§ **WHAT YOU HAVE TO DO**: Sift through the material below and return the lines with "next".

# # # # #

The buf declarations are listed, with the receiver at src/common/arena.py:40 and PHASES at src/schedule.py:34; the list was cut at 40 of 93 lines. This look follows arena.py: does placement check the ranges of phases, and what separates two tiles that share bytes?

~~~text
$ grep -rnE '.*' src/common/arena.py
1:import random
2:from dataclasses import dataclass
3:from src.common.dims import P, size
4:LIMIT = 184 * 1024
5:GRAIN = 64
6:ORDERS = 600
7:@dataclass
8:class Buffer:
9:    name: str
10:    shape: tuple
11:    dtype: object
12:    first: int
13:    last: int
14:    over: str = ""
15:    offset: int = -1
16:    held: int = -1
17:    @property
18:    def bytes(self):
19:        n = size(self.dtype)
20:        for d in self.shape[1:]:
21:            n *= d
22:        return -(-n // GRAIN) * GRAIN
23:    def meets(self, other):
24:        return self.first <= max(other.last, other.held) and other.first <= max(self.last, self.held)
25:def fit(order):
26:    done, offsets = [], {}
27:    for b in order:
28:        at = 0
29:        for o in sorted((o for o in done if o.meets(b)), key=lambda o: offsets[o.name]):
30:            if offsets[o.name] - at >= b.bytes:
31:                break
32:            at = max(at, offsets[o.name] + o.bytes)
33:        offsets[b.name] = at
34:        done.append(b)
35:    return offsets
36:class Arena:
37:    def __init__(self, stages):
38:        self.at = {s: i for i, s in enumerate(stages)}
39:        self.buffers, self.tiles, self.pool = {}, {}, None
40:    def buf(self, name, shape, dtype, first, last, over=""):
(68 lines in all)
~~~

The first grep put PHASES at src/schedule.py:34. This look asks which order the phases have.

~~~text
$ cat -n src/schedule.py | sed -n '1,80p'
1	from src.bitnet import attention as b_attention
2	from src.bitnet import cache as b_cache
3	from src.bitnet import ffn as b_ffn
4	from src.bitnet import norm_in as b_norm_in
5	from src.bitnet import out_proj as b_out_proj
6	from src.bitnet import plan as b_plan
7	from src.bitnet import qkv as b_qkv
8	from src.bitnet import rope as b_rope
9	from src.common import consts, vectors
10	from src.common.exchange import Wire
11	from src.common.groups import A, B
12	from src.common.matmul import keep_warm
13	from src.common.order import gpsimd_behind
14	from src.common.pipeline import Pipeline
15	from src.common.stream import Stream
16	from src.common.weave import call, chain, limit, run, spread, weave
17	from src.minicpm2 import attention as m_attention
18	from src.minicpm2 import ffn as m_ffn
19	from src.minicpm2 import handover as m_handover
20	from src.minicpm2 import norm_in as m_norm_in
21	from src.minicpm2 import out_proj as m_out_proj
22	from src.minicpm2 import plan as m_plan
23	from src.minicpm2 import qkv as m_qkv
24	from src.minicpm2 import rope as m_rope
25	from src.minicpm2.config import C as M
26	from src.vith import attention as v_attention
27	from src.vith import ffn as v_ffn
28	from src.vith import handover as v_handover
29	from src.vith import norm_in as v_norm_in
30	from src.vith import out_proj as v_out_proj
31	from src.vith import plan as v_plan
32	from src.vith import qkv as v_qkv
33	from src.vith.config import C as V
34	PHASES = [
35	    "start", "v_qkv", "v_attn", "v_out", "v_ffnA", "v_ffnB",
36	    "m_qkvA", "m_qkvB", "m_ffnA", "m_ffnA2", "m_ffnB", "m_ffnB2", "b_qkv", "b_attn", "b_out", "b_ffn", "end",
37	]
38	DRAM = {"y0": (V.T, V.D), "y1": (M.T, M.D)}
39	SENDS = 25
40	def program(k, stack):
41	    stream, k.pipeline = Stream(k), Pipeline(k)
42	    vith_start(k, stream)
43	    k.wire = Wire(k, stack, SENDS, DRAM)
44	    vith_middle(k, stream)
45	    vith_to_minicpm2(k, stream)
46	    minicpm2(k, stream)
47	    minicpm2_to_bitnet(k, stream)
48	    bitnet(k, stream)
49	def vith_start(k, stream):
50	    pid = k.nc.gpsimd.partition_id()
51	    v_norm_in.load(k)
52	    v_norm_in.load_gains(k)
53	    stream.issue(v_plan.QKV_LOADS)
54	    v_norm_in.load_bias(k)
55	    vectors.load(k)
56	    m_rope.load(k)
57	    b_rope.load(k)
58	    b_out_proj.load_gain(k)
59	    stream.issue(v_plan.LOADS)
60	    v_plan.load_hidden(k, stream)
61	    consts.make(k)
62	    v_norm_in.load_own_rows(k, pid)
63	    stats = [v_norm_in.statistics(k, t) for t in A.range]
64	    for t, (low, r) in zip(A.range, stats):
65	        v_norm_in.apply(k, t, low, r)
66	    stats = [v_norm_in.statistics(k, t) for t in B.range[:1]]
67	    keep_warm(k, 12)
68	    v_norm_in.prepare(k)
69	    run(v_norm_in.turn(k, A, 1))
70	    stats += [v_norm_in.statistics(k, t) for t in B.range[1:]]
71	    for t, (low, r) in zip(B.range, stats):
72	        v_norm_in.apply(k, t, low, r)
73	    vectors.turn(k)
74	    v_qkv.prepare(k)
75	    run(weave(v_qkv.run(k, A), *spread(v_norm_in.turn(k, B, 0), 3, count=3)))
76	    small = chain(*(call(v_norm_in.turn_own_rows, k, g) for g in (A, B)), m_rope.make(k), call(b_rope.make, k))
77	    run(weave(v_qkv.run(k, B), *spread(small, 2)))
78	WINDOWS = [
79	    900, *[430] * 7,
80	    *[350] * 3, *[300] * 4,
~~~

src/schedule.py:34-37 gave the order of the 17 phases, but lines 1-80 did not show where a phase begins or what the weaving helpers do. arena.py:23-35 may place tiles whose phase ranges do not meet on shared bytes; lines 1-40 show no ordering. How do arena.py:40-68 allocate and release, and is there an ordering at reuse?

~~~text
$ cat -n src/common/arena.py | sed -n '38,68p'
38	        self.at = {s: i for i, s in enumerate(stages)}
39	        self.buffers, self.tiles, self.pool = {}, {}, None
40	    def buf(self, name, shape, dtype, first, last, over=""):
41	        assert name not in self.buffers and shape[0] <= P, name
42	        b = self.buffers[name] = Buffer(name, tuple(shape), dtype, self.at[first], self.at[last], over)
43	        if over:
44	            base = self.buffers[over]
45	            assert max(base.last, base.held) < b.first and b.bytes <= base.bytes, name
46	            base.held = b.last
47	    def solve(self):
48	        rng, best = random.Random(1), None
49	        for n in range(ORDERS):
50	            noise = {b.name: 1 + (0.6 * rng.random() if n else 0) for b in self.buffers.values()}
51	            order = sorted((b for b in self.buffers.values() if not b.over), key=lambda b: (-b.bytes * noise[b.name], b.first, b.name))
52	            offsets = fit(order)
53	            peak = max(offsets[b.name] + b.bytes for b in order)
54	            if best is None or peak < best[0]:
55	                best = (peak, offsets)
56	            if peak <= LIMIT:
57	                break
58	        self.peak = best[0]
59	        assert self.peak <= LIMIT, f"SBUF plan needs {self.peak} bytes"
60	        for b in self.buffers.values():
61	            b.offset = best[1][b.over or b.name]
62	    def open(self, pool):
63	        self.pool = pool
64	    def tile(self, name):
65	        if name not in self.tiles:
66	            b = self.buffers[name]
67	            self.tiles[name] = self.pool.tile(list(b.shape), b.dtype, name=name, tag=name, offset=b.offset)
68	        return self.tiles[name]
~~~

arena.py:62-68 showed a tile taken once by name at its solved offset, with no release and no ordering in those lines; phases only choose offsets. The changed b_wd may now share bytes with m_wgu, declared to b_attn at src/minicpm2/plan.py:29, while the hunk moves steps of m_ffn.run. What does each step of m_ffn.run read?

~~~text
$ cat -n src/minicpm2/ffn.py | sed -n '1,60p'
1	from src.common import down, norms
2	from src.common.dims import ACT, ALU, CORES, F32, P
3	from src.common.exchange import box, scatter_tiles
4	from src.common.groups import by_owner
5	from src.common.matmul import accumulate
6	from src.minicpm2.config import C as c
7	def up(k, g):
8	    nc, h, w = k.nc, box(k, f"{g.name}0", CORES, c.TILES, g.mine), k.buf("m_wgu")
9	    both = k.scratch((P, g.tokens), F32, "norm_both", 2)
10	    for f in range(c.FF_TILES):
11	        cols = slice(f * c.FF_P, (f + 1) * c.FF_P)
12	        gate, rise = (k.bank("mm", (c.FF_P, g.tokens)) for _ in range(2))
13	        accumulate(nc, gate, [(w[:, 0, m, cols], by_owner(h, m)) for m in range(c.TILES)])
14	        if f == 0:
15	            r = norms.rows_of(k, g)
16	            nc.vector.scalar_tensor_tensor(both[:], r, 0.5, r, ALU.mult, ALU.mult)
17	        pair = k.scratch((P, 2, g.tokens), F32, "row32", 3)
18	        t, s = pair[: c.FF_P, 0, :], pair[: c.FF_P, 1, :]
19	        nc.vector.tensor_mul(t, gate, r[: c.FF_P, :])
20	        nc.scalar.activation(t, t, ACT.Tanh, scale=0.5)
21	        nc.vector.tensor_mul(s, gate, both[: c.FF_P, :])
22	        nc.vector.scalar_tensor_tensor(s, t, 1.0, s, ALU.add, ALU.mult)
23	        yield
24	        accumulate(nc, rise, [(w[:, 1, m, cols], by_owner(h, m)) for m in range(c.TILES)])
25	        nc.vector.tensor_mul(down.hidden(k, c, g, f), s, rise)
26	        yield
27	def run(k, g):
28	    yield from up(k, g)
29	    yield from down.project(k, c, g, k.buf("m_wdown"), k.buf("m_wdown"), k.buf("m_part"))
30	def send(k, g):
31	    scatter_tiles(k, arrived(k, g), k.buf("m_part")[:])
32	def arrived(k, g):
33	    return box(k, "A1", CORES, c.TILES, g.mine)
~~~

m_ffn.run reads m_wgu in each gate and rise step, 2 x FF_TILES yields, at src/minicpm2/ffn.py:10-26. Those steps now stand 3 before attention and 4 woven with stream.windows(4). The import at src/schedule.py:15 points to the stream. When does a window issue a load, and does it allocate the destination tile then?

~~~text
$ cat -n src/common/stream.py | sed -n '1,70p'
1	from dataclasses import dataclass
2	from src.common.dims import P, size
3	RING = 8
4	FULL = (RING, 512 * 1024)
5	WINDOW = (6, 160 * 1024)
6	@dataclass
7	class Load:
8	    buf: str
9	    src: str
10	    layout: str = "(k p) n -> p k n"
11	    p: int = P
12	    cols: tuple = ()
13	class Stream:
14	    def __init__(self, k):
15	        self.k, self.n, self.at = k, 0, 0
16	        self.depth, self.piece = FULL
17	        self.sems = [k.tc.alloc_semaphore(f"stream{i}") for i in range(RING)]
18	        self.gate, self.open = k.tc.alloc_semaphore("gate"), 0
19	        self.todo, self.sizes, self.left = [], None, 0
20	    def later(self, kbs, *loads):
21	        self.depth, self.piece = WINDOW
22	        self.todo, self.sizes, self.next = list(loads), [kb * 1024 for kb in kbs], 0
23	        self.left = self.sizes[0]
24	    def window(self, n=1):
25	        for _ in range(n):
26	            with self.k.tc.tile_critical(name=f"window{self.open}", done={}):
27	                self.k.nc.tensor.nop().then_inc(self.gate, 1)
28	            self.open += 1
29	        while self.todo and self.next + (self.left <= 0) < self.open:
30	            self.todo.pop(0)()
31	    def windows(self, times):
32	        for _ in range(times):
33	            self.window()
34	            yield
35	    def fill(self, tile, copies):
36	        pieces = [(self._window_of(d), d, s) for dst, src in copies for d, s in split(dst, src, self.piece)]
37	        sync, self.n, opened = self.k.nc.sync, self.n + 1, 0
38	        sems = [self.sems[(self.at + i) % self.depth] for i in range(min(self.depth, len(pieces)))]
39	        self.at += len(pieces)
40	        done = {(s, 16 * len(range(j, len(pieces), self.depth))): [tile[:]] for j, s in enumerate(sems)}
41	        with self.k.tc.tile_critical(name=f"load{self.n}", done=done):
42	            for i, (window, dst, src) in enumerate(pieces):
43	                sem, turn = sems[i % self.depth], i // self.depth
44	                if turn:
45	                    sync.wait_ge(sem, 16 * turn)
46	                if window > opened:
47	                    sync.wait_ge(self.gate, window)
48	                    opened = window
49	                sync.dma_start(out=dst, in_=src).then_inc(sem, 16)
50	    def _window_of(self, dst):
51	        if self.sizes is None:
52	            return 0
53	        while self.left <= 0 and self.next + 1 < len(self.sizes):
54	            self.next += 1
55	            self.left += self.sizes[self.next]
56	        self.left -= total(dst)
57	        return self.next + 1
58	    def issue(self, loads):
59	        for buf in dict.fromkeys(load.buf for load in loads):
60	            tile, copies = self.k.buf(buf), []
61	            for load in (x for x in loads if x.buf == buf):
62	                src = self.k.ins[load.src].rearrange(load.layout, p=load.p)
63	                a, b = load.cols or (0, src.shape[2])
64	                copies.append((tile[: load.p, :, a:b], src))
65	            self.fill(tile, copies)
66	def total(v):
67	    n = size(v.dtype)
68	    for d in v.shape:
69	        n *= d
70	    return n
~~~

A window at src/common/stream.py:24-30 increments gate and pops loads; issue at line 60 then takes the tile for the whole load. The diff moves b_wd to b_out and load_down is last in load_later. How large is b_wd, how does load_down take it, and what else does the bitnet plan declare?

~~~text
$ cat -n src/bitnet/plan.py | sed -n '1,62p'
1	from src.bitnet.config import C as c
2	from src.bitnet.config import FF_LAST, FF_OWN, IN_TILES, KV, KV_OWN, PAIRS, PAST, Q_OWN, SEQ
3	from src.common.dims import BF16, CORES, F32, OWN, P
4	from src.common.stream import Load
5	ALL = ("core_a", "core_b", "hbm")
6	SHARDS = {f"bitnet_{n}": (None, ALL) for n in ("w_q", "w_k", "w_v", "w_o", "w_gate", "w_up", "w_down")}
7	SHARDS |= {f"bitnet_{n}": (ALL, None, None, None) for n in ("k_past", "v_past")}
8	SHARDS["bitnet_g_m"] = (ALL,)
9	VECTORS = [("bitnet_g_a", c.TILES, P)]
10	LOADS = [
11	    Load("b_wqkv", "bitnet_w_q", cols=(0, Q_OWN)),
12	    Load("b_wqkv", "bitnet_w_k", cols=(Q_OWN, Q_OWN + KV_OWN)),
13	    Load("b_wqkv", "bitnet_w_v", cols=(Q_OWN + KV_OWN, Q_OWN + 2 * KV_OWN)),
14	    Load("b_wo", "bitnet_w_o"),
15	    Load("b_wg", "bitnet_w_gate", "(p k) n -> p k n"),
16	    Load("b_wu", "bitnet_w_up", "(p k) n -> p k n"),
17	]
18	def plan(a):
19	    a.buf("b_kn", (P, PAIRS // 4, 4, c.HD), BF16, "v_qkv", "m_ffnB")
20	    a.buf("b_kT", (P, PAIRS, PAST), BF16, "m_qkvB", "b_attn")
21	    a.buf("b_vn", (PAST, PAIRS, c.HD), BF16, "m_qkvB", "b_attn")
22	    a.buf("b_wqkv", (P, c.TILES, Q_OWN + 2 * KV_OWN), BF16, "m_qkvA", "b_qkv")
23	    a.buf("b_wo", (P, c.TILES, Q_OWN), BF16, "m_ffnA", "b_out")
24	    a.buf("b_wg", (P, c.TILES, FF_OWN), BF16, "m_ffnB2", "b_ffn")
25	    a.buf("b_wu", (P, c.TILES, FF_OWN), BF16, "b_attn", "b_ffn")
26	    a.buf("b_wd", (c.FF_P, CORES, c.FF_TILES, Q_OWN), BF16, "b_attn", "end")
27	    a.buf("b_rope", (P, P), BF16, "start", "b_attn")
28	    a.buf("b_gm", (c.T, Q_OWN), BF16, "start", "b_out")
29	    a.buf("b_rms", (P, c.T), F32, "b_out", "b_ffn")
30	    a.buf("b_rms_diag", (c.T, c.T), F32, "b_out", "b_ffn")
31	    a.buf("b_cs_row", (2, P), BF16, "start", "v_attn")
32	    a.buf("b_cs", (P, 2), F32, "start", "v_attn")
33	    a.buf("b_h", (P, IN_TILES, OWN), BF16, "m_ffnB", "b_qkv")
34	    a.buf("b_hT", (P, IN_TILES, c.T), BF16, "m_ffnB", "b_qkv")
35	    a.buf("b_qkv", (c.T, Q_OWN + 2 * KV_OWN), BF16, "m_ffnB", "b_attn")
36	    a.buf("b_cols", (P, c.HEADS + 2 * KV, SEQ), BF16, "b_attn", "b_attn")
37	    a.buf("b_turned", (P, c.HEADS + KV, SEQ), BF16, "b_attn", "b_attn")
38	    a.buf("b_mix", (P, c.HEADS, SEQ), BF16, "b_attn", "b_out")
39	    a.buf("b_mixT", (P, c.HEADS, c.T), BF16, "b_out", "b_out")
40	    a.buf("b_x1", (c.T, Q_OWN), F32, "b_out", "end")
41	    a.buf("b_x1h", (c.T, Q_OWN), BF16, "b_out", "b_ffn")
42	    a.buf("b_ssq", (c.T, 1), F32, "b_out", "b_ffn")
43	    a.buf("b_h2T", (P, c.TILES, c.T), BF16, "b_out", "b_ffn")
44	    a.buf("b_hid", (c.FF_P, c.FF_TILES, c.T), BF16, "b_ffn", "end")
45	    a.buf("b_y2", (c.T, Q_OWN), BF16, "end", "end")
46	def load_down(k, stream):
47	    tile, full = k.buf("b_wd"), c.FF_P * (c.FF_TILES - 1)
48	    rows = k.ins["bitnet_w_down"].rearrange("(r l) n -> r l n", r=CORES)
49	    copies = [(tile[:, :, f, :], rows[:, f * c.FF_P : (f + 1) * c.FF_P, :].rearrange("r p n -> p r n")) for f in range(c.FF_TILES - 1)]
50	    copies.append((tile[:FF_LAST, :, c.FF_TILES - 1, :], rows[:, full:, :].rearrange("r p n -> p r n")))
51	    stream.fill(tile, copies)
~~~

# # # # #

§ **RESULT OF THIS TASK**:
22	        self.todo, self.sizes, self.next = list(loads), [kb * 1024 for kb in kbs], 0
29	        while self.todo and self.next + (self.left <= 0) < self.open:
53	        while self.left <= 0 and self.next + 1 < len(self.sizes):
54	            self.next += 1
55	            self.left += self.sizes[self.next]
57	        return self.next + 1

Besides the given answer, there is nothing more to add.